» Work request: Below are records; count the lines in them that hold "kind" and give only the count.

Records from a collection
......
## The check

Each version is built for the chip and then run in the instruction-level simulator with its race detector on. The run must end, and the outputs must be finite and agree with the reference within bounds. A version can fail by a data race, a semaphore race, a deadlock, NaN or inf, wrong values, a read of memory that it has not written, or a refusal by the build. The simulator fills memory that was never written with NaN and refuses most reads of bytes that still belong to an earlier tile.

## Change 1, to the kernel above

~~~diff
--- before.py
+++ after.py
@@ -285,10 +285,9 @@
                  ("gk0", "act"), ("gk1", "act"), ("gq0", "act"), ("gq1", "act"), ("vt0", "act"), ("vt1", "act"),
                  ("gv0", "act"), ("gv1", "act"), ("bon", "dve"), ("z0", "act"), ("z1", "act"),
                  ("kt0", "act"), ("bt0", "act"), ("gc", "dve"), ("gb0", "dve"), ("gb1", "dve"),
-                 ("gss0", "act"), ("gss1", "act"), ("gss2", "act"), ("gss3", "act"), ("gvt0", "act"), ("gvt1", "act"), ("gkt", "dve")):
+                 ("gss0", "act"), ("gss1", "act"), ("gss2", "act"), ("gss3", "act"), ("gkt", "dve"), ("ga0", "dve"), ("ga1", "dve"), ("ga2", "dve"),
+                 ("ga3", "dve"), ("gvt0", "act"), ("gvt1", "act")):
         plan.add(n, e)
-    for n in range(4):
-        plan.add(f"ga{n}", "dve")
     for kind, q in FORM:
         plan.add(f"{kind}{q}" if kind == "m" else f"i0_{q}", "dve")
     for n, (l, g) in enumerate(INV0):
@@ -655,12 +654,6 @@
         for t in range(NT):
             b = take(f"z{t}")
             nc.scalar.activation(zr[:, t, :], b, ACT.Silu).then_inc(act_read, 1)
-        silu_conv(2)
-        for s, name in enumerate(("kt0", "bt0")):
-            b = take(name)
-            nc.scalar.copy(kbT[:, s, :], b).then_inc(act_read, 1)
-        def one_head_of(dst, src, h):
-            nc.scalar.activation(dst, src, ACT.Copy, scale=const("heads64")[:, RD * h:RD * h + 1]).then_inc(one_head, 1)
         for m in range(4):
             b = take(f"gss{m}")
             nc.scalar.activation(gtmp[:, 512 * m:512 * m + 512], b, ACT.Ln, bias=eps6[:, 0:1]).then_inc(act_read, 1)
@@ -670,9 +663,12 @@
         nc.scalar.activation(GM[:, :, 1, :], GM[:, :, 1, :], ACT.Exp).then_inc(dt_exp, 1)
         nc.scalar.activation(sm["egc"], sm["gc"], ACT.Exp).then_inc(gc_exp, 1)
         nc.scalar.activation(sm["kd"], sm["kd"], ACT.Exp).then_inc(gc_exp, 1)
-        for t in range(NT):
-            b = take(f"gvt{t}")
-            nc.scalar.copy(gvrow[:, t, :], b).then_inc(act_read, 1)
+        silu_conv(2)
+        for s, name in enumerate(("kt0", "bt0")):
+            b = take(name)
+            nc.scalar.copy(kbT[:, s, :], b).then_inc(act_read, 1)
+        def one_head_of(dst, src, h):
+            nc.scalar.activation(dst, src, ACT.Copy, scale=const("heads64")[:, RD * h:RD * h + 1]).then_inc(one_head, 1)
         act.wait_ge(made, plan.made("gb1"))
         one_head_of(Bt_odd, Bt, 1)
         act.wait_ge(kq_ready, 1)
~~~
......
» Exercise result: 2